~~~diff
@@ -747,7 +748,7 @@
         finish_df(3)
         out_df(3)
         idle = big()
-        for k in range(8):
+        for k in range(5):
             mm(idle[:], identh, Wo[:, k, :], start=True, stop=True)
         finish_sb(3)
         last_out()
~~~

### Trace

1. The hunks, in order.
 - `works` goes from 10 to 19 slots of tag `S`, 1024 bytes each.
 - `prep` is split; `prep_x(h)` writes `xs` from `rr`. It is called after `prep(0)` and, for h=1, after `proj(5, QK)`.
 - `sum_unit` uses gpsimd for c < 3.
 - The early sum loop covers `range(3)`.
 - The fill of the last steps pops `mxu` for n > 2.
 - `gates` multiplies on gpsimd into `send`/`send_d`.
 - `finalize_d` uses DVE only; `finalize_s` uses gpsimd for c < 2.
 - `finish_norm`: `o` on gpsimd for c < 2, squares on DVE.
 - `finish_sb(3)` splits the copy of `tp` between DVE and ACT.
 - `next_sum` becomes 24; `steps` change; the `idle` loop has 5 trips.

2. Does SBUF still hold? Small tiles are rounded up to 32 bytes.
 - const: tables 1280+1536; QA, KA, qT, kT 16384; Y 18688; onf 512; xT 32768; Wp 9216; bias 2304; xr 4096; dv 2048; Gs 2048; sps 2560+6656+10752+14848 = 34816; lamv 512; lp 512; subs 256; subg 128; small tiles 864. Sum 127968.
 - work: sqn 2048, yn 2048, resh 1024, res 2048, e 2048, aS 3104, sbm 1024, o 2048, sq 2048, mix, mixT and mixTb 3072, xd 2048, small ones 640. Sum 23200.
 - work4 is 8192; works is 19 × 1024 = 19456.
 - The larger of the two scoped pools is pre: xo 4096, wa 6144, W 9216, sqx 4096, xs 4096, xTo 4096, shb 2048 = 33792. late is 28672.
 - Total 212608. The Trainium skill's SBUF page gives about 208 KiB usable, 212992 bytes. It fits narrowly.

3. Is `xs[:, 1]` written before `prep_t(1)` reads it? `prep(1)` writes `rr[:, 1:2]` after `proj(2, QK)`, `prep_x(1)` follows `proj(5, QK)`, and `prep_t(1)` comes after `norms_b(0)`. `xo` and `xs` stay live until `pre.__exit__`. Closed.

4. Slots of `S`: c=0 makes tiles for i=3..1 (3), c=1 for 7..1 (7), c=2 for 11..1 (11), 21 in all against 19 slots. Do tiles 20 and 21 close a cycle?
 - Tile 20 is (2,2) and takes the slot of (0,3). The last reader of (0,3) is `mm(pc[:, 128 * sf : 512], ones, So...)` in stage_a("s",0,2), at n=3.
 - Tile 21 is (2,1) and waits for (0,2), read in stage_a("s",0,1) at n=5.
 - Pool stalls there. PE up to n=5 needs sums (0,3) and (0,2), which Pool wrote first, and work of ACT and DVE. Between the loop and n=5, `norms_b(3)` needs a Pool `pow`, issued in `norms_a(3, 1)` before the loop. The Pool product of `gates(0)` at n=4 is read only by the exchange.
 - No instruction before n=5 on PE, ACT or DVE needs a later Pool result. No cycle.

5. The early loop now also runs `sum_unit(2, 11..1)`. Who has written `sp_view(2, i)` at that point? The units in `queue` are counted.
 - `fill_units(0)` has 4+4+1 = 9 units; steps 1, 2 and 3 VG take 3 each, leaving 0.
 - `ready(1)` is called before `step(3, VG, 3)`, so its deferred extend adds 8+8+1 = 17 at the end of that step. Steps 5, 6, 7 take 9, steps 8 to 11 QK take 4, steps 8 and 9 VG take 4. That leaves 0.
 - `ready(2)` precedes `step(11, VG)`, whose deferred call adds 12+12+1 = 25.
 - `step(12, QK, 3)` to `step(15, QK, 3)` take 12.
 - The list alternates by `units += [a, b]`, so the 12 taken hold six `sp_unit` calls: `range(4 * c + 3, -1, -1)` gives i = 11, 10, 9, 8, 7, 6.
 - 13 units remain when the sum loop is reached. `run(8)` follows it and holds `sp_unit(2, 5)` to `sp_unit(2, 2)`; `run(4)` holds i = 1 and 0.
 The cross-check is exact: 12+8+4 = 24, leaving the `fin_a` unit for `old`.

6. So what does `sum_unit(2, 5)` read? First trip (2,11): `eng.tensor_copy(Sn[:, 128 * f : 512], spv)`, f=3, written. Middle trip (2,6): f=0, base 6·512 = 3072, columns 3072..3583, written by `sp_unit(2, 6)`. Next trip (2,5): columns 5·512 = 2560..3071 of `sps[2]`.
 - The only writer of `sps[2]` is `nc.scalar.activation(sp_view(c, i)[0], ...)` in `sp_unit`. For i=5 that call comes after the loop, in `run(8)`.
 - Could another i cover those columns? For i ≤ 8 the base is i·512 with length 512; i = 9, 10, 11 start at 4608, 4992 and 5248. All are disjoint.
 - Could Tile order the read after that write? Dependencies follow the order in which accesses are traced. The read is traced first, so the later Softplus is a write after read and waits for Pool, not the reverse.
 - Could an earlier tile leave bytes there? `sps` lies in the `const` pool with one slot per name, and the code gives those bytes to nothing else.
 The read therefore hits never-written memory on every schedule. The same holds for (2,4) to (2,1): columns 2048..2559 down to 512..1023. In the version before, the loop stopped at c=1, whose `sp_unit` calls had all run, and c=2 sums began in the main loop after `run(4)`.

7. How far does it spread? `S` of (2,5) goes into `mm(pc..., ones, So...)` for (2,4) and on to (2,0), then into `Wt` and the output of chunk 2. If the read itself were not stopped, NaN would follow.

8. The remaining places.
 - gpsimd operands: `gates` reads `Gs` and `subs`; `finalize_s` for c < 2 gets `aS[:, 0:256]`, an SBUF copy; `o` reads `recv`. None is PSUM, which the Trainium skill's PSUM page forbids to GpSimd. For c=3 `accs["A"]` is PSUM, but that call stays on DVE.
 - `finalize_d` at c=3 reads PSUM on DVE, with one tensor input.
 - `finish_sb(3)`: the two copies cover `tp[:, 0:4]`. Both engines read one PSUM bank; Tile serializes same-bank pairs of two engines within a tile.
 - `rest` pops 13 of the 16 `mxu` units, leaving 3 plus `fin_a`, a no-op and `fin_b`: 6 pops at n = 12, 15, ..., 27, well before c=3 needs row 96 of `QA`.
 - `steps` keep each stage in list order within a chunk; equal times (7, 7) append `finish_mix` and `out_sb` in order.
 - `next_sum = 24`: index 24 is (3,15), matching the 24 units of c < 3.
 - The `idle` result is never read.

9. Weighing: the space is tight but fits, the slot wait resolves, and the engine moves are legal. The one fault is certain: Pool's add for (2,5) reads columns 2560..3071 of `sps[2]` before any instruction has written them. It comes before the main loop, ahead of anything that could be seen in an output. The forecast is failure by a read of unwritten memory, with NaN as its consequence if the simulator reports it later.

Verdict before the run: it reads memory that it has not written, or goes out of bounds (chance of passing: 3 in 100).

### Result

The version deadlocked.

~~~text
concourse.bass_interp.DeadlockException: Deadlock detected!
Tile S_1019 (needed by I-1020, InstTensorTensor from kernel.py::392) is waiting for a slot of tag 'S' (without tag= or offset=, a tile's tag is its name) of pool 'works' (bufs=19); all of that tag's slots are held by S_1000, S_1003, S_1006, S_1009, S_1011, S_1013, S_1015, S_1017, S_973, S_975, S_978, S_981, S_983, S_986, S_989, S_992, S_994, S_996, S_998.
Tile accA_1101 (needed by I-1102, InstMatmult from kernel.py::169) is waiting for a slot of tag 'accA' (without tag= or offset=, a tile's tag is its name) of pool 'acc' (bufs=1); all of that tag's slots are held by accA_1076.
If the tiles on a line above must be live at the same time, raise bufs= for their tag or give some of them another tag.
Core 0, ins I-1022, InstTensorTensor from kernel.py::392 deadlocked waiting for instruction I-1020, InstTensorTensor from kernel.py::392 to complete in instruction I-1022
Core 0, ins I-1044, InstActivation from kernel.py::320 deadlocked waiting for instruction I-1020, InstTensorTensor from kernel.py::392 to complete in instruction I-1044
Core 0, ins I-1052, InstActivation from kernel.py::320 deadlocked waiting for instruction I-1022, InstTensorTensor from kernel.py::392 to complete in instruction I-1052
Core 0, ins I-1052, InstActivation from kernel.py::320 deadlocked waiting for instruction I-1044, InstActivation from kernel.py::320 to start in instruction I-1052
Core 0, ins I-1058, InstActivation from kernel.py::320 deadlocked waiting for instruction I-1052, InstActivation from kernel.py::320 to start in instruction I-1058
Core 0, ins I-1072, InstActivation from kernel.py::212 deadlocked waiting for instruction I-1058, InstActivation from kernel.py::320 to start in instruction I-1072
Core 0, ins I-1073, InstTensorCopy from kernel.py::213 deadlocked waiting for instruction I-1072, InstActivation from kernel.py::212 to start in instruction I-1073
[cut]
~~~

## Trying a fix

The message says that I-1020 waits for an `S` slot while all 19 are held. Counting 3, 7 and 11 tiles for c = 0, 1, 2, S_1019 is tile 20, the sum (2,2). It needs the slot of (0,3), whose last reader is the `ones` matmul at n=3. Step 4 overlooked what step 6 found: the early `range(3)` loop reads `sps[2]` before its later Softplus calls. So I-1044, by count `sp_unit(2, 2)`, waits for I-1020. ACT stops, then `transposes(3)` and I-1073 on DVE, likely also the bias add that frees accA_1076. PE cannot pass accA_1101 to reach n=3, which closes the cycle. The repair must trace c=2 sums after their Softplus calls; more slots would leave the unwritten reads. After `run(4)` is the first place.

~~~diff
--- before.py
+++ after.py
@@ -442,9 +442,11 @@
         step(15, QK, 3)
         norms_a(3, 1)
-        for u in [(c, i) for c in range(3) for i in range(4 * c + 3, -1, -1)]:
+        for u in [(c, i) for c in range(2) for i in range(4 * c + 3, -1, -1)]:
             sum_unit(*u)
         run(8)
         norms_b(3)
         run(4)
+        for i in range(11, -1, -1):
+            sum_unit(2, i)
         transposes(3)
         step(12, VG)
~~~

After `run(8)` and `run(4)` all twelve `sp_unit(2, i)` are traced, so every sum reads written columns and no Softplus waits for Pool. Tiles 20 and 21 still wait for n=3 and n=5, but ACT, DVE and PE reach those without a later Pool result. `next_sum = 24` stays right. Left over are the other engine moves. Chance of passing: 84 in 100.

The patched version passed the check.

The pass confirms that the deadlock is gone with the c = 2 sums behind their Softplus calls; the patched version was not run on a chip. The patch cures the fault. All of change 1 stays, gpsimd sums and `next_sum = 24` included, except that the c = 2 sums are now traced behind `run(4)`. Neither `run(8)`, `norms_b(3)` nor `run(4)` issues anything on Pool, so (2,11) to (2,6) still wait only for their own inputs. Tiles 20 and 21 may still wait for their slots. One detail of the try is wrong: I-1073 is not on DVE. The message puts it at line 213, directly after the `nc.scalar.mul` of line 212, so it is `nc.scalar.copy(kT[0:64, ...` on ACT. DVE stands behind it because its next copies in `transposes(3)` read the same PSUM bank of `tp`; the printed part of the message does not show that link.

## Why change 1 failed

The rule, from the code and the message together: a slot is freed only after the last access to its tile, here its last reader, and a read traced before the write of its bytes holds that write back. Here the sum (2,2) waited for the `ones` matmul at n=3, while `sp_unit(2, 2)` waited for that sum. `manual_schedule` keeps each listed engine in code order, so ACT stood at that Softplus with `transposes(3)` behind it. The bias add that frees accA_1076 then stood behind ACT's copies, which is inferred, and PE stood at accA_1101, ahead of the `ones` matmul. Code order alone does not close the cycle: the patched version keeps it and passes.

...

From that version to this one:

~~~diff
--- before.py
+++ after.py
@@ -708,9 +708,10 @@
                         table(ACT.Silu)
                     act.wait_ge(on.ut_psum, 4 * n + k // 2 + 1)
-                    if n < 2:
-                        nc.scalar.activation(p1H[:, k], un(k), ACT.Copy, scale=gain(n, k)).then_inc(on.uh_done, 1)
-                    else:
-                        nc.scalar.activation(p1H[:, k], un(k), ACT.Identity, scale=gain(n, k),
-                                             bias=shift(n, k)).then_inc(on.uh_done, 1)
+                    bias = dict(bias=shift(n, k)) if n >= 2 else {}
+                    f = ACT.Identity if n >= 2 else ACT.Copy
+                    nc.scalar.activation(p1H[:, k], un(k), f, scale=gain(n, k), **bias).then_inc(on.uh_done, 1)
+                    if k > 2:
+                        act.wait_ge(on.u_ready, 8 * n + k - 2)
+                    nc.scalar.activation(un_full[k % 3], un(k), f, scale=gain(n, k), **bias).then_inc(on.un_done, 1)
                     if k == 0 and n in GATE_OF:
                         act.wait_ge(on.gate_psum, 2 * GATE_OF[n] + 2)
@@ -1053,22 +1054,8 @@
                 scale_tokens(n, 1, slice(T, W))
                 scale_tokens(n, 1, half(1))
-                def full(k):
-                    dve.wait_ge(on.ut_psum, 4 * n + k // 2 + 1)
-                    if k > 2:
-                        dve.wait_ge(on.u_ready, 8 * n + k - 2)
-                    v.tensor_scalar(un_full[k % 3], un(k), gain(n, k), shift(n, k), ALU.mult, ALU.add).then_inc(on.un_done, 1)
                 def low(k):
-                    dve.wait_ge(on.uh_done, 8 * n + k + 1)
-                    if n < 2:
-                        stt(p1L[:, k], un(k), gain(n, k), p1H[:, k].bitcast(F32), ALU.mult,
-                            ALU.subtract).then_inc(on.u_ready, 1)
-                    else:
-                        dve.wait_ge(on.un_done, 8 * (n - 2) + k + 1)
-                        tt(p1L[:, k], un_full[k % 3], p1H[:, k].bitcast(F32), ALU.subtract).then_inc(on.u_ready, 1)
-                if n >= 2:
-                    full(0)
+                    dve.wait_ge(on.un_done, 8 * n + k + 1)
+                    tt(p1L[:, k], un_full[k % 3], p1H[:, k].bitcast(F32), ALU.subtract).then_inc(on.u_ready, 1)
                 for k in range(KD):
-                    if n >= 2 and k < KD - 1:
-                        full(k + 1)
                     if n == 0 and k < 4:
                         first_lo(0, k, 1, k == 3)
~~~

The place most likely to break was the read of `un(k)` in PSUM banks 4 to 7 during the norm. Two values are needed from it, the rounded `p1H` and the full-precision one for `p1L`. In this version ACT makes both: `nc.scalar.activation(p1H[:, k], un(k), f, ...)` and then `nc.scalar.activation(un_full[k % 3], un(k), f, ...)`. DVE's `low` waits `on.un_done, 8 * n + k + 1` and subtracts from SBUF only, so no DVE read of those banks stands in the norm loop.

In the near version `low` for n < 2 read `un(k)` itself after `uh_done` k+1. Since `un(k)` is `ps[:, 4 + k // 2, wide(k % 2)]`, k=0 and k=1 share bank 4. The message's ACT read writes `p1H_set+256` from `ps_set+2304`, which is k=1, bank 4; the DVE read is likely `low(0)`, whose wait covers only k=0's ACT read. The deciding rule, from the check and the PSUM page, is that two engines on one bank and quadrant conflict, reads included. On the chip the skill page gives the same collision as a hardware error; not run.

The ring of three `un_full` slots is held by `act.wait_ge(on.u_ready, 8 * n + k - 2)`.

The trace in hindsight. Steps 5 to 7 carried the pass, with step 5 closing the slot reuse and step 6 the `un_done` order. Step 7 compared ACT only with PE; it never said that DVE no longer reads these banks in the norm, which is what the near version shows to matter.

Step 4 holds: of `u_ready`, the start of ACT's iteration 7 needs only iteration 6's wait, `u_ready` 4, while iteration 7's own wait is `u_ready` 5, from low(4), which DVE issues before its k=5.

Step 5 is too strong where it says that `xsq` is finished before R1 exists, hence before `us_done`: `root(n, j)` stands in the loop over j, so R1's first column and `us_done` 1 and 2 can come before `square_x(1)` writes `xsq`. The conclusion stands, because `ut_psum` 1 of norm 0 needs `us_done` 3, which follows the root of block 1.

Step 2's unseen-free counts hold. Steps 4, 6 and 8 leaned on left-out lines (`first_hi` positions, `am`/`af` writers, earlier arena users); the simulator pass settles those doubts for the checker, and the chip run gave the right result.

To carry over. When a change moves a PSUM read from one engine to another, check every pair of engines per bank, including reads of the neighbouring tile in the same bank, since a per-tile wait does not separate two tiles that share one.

* **WHAT THIS TASK INVOLVES**
All lines in the listing above between the line with "multiplies on gpsimd" and the line with "each, leaving 0.", inclusive, should be set down exactly, and no line outside that range.

* **ANSWER SPACE**
 - `gates` multiplies on gpsimd into `send`/`send_d`.
 - `finalize_d` uses DVE only; `finalize_s` uses gpsimd for c < 2.
 - `finish_norm`: `o` on gpsimd for c < 2, squares on DVE.
 - `finish_sb(3)` splits the copy of `tp` between DVE and ACT.
 - `next_sum` becomes 24; `steps` change; the `idle` loop has 5 trips.

2. Does SBUF still hold? Small tiles are rounded up to 32 bytes.
 - const: tables 1280+1536; QA, KA, qT, kT 16384; Y 18688; onf 512; xT 32768; Wp 9216; bias 2304; xr 4096; dv 2048; Gs 2048; sps 2560+6656+10752+14848 = 34816; lamv 512; lp 512; subs 256; subg 128; small tiles 864. Sum 127968.
 - work: sqn 2048, yn 2048, resh 1024, res 2048, e 2048, aS 3104, sbm 1024, o 2048, sq 2048, mix, mixT and mixTb 3072, xd 2048, small ones 640. Sum 23200.
 - work4 is 8192; works is 19 × 1024 = 19456.
 - The larger of the two scoped pools is pre: xo 4096, wa 6144, W 9216, sqx 4096, xs 4096, xTo 4096, shb 2048 = 33792. late is 28672.
 - Total 212608. The Trainium skill's SBUF page gives about 208 KiB usable, 212992 bytes. It fits narrowly.

3. Is `xs[:, 1]` written before `prep_t(1)` reads it? `prep(1)` writes `rr[:, 1:2]` after `proj(2, QK)`, `prep_x(1)` follows `proj(5, QK)`, and `prep_t(1)` comes after `norms_b(0)`. `xo` and `xs` stay live until `pre.__exit__`. Closed.

4. Slots of `S`: c=0 makes tiles for i=3..1 (3), c=1 for 7..1 (7), c=2 for 11..1 (11), 21 in all against 19 slots. Do tiles 20 and 21 close a cycle?
 - Tile 20 is (2,2) and takes the slot of (0,3). The last reader of (0,3) is `mm(pc[:, 128 * sf : 512], ones, So...)` in stage_a("s",0,2), at n=3.
 - Tile 21 is (2,1) and waits for (0,2), read in stage_a("s",0,1) at n=5.
 - Pool stalls there. PE up to n=5 needs sums (0,3) and (0,2), which Pool wrote first, and work of ACT and DVE. Between the loop and n=5, `norms_b(3)` needs a Pool `pow`, issued in `norms_a(3, 1)` before the loop. The Pool product of `gates(0)` at n=4 is read only by the exchange.
 - No instruction before n=5 on PE, ACT or DVE needs a later Pool result. No cycle.

5. The early loop now also runs `sum_unit(2, 11..1)`. Who has written `sp_view(2, i)` at that point? The units in `queue` are counted.
 - `fill_units(0)` has 4+4+1 = 9 units; steps 1, 2 and 3 VG take 3 each, leaving 0.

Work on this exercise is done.